* **Task item**
Go through the entries below, tally each line that has the word "range", and give only the total.

* **Available data**
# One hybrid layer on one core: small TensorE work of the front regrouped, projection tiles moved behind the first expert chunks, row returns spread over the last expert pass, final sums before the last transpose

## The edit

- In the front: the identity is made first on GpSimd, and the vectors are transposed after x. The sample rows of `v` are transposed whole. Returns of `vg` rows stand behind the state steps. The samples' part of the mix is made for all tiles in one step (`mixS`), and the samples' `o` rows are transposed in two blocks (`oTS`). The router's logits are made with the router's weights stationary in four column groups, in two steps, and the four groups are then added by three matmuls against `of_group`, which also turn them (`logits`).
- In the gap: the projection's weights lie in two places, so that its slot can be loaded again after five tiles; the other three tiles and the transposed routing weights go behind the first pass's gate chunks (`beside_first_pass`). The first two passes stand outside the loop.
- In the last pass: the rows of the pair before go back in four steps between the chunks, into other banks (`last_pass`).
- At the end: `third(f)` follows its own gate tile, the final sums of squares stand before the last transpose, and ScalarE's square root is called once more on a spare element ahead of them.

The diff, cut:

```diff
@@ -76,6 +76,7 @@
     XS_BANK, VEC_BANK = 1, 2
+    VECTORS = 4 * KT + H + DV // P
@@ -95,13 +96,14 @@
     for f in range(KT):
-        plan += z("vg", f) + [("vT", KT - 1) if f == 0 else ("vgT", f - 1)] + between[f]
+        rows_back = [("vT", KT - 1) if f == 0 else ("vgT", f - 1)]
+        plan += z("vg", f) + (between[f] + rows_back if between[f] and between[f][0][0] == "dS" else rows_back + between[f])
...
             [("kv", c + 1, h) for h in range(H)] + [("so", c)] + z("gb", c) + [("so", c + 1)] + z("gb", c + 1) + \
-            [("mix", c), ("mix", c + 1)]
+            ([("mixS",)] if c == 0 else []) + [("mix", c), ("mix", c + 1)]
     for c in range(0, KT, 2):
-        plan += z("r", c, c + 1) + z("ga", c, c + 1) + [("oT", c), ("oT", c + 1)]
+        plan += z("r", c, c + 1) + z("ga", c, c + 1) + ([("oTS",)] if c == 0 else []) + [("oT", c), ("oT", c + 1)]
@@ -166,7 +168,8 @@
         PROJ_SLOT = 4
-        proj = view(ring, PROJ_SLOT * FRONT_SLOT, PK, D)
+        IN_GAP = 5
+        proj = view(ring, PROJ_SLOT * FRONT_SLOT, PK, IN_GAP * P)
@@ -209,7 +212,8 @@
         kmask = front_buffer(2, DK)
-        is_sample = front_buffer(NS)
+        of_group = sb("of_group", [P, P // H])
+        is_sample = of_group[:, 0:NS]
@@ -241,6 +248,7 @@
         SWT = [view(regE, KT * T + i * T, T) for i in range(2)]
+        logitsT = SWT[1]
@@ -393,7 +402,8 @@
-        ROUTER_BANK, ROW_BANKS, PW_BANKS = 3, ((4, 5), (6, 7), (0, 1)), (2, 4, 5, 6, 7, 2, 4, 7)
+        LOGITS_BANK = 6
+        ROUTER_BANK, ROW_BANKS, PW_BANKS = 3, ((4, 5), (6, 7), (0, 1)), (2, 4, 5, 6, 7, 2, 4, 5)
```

* **Written reply**
4